TO DO: Records follow. Select each line holding "layers".

DATA TO EXAMINE Block Start

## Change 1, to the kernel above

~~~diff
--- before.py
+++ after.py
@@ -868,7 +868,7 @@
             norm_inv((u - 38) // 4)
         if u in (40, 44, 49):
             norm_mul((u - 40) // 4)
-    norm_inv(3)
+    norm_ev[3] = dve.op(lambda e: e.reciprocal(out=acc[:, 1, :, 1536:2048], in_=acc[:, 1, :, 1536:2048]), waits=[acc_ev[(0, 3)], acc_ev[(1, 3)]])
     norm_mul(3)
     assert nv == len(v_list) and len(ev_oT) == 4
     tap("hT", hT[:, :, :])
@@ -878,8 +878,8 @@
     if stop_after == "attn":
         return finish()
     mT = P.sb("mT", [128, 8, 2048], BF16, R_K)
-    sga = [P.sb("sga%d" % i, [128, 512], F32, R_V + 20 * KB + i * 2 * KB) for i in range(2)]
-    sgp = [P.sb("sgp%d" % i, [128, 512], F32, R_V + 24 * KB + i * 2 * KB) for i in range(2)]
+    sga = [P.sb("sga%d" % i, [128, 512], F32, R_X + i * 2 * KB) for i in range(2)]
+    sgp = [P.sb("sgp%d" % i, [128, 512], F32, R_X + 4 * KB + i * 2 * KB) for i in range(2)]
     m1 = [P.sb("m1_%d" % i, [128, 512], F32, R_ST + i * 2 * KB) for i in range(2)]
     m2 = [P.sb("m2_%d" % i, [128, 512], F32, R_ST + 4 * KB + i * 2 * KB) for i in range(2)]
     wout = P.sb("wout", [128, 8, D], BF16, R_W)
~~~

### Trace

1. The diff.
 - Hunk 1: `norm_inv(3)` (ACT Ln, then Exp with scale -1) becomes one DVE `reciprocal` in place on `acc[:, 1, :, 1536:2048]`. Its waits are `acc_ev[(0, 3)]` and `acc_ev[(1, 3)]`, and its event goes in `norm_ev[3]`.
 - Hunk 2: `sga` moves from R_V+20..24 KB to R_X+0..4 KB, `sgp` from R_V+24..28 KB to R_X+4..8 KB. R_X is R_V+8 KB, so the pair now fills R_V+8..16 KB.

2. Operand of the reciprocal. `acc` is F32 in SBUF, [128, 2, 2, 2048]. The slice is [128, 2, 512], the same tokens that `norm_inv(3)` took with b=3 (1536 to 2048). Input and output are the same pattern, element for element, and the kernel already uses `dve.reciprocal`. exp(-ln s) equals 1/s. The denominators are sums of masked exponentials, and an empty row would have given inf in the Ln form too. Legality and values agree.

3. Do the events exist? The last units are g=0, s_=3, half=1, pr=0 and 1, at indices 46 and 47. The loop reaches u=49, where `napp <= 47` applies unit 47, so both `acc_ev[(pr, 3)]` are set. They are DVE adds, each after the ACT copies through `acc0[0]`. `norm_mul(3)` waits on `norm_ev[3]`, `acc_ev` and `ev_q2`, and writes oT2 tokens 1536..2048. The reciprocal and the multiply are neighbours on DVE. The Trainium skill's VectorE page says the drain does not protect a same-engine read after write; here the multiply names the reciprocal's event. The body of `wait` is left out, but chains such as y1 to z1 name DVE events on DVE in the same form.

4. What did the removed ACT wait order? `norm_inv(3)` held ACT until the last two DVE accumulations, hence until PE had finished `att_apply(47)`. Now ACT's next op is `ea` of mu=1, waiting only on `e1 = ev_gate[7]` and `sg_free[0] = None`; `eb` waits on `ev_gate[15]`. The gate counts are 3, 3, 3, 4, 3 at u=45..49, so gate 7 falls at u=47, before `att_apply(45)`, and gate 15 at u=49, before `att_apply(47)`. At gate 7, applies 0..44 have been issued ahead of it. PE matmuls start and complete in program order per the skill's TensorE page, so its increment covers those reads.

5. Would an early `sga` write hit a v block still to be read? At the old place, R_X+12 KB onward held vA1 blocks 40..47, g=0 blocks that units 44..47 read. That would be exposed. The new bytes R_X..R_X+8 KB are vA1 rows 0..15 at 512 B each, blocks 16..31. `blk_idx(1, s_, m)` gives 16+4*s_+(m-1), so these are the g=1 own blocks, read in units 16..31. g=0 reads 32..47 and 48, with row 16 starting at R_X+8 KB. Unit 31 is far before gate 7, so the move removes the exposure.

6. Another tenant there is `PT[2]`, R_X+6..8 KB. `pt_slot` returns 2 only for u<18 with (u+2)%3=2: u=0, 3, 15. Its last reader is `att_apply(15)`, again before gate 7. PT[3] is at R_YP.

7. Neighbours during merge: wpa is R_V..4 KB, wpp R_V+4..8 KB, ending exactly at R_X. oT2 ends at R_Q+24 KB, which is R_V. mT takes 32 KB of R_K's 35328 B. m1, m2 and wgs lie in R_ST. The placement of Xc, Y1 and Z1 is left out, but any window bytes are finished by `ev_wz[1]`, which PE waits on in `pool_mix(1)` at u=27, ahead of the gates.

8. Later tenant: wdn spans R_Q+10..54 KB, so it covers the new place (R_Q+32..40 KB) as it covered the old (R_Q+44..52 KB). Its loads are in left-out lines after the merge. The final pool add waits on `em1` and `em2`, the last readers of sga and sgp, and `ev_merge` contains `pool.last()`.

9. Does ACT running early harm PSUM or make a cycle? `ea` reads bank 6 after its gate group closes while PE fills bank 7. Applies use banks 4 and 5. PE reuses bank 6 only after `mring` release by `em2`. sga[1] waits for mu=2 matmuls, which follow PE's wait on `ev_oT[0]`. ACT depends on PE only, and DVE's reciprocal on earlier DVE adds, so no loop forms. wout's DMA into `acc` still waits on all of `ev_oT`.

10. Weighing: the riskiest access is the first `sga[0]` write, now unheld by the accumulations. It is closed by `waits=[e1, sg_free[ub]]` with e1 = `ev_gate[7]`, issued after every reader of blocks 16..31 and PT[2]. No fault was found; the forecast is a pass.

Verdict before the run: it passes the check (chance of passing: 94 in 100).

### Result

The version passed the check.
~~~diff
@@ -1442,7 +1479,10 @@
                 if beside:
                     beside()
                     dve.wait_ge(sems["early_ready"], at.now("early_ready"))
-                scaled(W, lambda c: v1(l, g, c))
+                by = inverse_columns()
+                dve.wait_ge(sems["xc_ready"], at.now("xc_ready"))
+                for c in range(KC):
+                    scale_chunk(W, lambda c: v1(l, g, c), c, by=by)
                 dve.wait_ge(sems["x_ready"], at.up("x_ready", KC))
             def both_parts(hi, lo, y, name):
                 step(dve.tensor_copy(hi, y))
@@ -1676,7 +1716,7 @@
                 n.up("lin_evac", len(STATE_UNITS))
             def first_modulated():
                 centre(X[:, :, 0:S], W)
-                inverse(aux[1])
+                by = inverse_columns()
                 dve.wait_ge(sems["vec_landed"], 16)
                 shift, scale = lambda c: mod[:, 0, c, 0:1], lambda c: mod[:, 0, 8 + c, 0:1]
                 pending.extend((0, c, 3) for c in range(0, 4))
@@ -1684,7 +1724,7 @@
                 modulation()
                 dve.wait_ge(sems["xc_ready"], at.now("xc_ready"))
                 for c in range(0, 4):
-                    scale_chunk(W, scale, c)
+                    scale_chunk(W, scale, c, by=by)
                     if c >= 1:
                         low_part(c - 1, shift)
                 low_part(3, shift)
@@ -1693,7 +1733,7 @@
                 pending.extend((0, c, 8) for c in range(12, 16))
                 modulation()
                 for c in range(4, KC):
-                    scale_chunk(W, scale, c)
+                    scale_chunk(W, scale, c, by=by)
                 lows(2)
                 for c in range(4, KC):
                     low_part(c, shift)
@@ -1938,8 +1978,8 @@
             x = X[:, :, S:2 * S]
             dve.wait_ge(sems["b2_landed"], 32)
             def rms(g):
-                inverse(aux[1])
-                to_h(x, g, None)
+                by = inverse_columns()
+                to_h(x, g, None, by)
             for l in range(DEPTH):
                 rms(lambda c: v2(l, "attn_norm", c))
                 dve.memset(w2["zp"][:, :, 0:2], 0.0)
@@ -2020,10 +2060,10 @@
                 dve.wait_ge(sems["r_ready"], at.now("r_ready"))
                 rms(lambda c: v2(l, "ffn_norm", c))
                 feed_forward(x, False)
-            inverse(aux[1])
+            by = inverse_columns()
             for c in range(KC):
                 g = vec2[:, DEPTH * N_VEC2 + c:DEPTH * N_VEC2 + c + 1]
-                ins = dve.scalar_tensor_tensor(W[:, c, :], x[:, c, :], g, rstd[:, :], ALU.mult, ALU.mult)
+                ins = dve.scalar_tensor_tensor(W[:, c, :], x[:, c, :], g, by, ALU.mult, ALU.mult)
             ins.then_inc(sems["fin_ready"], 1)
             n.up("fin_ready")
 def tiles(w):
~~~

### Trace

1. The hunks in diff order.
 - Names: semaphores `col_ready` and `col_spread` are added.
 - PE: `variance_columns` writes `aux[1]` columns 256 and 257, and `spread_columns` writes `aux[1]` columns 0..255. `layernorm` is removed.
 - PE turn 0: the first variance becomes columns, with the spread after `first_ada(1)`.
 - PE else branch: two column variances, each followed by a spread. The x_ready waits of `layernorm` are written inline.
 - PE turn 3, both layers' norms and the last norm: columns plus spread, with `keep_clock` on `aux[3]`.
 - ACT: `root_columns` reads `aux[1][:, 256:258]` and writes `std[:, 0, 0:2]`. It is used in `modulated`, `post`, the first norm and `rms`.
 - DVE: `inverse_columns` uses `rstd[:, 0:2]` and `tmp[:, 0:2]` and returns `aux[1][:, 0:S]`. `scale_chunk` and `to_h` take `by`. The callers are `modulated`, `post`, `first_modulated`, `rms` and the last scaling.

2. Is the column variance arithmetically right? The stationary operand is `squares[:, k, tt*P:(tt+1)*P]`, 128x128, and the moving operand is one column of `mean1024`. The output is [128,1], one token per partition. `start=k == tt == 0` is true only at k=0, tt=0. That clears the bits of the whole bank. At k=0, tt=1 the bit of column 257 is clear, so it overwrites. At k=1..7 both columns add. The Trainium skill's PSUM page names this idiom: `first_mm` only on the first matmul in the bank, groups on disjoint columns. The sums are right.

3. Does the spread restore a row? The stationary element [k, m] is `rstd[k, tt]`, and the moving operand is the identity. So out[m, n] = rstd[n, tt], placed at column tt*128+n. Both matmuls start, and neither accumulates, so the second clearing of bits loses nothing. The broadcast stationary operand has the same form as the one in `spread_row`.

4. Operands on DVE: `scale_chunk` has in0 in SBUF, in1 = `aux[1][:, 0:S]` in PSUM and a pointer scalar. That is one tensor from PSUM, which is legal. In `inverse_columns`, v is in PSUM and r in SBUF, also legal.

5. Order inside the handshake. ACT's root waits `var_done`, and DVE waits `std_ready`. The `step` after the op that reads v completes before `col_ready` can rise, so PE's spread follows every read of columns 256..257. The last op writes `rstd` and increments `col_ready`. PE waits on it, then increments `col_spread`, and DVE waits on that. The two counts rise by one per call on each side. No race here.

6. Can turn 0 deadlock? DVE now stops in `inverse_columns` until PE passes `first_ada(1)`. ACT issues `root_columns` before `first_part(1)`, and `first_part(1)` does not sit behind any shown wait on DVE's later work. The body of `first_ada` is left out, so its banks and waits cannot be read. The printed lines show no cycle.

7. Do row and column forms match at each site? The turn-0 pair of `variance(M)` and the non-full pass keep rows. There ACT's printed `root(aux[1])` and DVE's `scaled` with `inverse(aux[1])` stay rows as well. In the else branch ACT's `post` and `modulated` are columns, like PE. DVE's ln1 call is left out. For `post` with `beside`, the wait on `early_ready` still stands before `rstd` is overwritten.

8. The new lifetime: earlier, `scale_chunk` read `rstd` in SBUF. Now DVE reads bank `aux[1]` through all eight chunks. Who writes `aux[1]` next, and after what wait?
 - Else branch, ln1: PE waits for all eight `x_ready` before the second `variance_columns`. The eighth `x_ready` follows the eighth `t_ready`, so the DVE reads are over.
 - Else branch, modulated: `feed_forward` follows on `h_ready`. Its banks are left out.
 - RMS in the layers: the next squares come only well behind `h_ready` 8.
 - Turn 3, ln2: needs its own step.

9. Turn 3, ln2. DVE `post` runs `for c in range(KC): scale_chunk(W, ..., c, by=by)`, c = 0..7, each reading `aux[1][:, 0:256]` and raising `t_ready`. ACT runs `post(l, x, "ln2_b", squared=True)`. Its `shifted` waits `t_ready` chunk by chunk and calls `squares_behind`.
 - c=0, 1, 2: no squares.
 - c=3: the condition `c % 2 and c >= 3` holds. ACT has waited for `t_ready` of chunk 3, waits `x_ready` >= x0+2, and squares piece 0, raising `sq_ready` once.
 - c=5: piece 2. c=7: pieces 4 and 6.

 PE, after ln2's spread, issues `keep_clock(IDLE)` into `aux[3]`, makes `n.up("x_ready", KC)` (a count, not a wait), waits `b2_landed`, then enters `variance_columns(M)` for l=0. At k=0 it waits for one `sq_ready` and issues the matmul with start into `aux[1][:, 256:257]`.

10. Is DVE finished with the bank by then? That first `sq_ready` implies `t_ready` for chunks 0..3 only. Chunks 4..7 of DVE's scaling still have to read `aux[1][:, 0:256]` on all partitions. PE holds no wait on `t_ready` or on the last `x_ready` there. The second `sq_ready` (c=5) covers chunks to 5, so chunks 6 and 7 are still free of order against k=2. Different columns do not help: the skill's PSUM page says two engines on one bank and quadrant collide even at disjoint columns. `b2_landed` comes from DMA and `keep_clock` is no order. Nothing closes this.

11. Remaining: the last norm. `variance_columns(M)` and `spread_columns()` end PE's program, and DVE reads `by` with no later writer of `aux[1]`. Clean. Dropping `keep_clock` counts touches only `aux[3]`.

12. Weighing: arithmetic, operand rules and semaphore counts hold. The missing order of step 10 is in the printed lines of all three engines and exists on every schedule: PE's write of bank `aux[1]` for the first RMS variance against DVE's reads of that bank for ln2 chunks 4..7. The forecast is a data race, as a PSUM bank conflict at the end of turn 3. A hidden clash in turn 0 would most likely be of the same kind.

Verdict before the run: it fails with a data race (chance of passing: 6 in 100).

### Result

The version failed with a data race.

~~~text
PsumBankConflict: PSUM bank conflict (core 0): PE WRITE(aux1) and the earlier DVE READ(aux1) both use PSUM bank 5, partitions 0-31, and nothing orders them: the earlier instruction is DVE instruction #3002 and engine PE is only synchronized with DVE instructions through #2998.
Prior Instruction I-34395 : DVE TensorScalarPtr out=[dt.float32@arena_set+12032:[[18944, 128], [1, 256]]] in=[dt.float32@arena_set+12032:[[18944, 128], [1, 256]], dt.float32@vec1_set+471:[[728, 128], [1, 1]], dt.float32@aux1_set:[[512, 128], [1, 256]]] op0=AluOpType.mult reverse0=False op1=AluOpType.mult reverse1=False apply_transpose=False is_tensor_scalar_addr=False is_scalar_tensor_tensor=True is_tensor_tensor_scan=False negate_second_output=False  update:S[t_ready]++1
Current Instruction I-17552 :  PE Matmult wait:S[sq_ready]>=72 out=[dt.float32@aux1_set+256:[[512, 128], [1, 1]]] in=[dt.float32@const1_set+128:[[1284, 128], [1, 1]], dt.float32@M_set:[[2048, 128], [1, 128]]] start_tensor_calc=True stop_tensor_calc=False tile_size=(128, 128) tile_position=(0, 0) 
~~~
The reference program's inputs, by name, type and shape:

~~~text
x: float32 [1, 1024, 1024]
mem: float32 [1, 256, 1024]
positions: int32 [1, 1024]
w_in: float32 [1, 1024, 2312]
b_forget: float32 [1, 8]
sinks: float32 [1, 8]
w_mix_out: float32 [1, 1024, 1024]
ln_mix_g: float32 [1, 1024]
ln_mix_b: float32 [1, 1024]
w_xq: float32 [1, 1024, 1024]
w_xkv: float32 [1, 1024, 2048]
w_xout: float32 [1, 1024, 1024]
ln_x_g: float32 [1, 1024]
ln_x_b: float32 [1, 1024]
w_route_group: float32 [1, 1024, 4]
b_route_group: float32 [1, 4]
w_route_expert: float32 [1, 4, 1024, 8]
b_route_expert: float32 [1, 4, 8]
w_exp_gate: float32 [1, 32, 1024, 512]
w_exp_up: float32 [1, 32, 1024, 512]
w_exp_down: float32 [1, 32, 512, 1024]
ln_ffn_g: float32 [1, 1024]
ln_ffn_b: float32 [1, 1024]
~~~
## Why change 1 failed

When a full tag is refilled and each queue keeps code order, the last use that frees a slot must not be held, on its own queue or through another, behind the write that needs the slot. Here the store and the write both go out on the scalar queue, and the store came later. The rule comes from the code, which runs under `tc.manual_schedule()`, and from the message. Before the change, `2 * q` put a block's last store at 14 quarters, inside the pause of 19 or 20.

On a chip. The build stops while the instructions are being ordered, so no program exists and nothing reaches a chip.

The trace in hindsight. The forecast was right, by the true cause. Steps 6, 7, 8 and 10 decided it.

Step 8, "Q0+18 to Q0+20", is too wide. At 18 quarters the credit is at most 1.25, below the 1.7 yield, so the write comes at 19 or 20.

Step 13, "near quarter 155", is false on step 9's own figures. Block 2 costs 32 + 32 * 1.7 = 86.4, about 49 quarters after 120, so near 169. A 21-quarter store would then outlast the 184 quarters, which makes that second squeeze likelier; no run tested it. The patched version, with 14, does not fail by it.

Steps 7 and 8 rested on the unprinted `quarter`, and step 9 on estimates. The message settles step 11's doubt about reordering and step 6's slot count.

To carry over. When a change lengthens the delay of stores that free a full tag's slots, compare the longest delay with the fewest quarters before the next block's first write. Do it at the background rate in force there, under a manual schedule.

DATA TO EXAMINE Block End

SOLVED EXERCISE:
 - PE turn 3, both layers' norms and the last norm: columns plus spread, with `keep_clock` on `aux[3]`.
 - RMS in the layers: the next squares come only well behind `h_ready` 8.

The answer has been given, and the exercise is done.